EXERCISE BRIEF :: Search the records for the word "sync" and report each line that has it.

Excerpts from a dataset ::
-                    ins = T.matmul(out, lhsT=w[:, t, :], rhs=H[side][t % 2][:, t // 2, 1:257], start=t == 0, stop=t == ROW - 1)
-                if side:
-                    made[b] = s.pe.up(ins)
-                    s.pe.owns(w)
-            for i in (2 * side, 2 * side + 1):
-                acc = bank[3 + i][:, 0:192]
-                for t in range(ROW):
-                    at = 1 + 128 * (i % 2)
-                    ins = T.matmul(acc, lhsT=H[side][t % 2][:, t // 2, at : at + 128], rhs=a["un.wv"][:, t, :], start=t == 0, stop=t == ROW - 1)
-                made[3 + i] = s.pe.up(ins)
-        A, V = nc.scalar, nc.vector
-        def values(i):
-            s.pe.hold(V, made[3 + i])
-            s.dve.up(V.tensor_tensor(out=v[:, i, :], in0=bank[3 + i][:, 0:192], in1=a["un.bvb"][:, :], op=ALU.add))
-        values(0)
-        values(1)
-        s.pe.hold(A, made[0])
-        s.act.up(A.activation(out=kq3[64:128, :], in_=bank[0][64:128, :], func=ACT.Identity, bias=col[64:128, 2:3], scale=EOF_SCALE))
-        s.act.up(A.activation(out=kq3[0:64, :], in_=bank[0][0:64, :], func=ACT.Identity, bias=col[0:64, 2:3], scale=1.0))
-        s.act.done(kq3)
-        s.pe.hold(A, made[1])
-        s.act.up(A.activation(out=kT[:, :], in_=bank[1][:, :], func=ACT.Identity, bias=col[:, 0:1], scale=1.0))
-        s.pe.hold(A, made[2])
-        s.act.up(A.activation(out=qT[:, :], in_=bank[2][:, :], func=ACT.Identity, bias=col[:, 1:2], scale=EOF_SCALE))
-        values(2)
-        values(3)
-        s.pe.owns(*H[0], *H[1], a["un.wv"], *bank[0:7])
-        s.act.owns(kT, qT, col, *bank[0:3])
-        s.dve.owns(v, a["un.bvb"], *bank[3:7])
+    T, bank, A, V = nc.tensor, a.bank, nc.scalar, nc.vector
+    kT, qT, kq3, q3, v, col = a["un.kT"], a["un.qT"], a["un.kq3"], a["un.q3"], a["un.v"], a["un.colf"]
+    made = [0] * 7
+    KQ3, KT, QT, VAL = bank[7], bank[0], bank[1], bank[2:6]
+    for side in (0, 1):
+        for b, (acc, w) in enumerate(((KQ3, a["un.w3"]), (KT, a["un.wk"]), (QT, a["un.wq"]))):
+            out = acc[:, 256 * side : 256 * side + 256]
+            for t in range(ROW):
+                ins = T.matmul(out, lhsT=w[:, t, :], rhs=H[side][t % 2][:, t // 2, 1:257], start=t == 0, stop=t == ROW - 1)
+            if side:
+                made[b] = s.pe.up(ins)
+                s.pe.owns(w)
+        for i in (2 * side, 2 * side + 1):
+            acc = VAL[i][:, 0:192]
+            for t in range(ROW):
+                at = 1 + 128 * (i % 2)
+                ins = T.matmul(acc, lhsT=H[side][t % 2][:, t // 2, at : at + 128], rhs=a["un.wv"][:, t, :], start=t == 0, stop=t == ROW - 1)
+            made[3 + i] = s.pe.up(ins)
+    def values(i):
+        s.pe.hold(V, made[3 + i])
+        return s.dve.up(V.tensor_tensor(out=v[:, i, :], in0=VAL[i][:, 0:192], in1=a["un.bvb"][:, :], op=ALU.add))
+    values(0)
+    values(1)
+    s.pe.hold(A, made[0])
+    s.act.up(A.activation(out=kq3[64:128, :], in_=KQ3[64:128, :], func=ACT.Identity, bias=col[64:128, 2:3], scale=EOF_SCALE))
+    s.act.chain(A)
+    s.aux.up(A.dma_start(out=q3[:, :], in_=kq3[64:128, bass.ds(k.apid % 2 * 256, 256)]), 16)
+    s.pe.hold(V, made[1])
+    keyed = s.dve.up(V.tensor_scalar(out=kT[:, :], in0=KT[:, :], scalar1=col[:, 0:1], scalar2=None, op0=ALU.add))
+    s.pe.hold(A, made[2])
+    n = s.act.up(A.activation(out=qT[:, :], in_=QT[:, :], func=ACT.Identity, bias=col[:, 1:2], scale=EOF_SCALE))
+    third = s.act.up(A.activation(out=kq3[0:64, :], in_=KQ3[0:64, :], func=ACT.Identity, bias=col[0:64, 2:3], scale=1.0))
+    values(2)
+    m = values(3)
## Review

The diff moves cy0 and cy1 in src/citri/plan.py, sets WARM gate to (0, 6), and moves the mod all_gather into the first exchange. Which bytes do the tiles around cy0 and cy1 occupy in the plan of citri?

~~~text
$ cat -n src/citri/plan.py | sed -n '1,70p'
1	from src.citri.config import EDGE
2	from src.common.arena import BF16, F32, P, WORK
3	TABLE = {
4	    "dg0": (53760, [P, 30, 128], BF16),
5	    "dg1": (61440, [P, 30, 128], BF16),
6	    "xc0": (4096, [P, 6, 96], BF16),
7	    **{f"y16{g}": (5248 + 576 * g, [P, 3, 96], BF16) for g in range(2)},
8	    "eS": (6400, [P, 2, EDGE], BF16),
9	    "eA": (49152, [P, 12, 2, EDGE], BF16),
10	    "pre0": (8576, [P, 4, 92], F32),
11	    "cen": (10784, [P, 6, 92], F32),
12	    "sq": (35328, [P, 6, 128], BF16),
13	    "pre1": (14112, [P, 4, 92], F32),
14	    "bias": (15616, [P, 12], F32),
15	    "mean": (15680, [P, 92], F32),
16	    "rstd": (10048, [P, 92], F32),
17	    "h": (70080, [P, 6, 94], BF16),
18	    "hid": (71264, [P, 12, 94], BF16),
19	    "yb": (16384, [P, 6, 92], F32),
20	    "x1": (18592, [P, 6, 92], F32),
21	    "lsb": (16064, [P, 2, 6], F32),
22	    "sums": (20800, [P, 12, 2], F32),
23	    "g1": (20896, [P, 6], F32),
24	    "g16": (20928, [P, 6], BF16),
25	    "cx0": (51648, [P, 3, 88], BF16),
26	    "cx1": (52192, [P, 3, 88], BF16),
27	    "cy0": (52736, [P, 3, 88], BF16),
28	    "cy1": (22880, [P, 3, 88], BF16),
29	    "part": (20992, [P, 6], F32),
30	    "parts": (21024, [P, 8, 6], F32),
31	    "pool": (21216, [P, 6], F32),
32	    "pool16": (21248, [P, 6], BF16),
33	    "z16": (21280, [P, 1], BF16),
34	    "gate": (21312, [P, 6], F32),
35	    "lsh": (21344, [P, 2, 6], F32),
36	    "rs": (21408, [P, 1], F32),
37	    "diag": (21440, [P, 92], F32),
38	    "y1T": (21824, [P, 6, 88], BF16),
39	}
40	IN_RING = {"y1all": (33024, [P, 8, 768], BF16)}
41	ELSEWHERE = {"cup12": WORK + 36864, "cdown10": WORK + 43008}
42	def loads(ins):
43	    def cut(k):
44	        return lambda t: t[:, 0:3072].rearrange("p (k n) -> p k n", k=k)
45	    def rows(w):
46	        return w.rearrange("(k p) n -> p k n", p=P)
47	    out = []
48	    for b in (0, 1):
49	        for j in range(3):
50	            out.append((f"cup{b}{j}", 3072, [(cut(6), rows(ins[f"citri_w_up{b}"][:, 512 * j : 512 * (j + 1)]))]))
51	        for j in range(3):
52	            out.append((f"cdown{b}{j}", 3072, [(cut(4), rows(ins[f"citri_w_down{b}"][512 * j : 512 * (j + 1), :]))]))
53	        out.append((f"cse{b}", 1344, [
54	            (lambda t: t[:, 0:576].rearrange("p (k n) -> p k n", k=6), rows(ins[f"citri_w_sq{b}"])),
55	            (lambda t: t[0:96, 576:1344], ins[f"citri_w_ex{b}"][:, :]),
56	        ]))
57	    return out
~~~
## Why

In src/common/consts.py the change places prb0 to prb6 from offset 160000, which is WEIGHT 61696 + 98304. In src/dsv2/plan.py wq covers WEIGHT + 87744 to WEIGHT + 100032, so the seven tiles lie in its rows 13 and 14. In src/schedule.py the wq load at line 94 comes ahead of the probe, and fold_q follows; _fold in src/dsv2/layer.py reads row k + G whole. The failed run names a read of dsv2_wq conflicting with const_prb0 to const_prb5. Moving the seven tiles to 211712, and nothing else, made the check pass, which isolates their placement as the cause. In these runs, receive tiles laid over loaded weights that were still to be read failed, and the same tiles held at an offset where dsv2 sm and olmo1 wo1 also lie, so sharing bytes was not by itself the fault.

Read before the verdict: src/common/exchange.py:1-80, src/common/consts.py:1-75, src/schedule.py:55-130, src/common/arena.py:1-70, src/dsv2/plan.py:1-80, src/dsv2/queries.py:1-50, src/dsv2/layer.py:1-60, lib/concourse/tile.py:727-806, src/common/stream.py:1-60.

...

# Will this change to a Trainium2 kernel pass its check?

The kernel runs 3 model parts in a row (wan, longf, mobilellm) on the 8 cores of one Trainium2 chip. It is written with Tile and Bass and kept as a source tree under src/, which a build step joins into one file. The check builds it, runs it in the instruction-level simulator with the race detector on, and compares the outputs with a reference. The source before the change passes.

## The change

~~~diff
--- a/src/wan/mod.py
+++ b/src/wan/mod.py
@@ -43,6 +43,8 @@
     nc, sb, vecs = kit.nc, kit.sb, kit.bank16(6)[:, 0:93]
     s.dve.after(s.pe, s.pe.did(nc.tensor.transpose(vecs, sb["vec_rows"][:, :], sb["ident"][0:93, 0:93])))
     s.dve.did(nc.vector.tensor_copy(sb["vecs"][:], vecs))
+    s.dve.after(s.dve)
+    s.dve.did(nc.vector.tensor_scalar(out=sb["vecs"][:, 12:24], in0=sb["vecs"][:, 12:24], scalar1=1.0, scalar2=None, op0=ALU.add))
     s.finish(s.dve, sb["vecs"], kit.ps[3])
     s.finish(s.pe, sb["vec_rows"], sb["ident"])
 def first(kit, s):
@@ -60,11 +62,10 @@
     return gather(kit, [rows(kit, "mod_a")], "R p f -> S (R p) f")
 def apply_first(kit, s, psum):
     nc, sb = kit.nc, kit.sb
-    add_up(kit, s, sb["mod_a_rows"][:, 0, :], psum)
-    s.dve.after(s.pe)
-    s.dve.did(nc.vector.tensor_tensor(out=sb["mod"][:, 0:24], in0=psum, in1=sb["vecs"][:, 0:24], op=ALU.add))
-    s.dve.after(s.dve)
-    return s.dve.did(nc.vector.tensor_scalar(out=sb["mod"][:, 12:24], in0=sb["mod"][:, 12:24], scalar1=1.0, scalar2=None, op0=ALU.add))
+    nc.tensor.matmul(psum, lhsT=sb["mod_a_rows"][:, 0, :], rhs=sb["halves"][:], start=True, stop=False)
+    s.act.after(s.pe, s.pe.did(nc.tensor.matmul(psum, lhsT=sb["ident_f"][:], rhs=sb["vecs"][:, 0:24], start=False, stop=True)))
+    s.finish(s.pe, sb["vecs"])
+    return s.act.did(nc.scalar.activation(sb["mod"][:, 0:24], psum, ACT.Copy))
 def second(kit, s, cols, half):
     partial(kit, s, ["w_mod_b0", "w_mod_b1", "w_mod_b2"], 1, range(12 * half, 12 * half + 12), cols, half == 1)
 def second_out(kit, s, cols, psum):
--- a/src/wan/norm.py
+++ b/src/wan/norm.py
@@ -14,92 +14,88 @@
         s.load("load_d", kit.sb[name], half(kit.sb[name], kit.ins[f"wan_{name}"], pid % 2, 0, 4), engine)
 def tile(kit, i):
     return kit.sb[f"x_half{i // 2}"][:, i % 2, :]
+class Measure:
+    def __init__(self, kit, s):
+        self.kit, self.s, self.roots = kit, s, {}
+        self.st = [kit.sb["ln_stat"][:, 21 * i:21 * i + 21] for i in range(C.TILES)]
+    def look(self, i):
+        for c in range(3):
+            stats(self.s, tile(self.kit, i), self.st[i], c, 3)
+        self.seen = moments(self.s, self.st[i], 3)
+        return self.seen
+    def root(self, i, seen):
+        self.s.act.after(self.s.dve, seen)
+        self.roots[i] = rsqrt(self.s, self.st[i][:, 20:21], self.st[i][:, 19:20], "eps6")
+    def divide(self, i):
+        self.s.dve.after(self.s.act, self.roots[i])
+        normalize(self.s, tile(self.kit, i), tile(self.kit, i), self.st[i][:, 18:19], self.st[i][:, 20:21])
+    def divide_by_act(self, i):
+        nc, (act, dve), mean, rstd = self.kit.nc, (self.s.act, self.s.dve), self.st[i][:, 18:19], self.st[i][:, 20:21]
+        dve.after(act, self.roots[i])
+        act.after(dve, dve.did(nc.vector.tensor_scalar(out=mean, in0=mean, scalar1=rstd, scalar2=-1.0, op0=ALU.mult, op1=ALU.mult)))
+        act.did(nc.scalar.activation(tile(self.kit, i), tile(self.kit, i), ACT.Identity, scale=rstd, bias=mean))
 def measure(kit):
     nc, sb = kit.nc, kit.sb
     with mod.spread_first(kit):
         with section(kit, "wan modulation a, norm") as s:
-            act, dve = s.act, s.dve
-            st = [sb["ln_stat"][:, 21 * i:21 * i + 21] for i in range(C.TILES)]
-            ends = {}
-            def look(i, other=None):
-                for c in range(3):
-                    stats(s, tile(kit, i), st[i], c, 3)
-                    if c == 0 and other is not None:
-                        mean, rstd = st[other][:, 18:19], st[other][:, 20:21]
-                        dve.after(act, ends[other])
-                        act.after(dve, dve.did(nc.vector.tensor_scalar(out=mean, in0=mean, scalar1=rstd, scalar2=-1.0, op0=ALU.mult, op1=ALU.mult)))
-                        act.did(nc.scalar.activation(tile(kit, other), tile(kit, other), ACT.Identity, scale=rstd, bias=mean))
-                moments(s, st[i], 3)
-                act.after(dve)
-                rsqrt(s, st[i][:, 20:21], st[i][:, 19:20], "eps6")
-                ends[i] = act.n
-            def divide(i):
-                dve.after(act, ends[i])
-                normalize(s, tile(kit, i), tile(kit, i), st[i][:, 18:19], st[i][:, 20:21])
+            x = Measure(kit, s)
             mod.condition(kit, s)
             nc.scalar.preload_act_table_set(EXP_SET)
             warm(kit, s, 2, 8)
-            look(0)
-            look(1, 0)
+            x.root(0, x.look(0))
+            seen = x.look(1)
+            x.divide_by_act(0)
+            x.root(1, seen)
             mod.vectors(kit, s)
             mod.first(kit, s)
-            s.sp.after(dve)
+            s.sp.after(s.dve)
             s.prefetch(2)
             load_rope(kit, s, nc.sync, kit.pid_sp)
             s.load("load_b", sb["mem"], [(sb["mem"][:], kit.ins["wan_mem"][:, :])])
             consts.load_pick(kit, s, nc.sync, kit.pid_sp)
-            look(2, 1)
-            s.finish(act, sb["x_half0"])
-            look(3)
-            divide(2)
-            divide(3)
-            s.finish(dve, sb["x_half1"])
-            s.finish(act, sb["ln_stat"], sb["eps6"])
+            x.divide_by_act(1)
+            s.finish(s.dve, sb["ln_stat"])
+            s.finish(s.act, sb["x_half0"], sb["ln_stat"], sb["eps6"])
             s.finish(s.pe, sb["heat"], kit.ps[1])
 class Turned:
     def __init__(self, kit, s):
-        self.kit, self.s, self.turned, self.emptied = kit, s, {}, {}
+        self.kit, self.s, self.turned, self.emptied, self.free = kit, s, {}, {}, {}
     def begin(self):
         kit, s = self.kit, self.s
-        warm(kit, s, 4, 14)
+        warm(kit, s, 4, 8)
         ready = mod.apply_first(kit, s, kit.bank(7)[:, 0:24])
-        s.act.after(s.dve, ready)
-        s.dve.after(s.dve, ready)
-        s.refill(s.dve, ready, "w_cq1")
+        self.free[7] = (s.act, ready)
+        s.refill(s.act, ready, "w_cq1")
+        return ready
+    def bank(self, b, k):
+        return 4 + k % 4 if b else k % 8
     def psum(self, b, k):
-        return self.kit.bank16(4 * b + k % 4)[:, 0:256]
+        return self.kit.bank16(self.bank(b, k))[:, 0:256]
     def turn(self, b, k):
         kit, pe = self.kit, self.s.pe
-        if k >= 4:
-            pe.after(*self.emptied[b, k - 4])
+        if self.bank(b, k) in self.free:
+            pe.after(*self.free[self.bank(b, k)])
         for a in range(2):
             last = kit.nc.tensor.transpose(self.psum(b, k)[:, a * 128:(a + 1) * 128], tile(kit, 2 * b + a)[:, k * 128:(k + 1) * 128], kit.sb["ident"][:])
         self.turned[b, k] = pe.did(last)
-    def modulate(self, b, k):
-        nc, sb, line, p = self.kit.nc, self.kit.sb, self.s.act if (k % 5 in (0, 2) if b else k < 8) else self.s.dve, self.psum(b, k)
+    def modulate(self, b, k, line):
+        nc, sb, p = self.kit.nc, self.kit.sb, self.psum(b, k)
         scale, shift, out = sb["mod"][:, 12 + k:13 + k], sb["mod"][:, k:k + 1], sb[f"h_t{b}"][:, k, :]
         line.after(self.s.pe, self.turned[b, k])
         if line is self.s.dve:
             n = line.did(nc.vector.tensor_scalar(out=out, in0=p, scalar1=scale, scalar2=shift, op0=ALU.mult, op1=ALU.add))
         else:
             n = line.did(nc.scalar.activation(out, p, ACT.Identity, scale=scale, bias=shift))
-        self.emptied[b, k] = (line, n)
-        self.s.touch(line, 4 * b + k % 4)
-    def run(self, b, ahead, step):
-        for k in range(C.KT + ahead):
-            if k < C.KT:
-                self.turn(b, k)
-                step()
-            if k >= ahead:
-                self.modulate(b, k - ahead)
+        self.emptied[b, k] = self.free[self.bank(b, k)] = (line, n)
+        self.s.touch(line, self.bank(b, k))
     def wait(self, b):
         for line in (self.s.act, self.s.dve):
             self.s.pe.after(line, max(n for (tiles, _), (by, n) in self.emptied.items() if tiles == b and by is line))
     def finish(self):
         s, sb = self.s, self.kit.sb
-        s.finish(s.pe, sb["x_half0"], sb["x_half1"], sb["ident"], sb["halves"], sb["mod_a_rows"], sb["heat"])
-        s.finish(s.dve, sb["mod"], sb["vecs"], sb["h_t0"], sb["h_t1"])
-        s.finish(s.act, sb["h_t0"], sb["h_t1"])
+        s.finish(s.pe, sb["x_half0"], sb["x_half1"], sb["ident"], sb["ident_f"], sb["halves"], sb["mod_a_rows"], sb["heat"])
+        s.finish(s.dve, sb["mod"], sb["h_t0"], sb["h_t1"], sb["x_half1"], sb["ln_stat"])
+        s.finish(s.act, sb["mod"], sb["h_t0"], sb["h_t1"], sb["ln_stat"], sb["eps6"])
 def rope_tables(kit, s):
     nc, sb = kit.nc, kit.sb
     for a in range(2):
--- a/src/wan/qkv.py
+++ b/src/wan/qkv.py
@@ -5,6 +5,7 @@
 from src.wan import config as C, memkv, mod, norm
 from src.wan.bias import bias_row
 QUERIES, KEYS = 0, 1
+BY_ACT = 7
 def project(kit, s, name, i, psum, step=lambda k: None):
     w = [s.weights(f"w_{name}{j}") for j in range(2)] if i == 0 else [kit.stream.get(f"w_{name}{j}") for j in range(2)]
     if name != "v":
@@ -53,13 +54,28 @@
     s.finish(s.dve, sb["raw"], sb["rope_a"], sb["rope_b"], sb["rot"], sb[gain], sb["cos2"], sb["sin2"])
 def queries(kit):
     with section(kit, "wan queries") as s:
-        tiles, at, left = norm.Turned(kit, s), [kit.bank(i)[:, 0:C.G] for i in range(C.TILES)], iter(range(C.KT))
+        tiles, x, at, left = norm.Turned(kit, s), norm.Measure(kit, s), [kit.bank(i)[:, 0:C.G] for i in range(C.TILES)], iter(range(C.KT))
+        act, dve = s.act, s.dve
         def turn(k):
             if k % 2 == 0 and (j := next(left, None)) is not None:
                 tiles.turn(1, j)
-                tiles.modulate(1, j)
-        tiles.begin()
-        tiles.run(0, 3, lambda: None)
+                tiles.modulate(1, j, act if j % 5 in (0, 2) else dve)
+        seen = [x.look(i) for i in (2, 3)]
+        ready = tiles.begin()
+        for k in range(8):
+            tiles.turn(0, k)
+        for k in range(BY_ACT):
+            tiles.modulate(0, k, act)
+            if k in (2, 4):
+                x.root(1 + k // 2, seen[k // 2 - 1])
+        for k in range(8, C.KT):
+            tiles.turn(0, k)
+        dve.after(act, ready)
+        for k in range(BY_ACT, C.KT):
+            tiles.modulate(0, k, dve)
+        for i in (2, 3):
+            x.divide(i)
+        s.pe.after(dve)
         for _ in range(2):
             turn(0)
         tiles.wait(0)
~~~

RESPONSE FOR THIS EXERCISE ::
             load_rope(kit, s, nc.sync, kit.pid_sp)
             consts.load_pick(kit, s, nc.sync, kit.pid_sp)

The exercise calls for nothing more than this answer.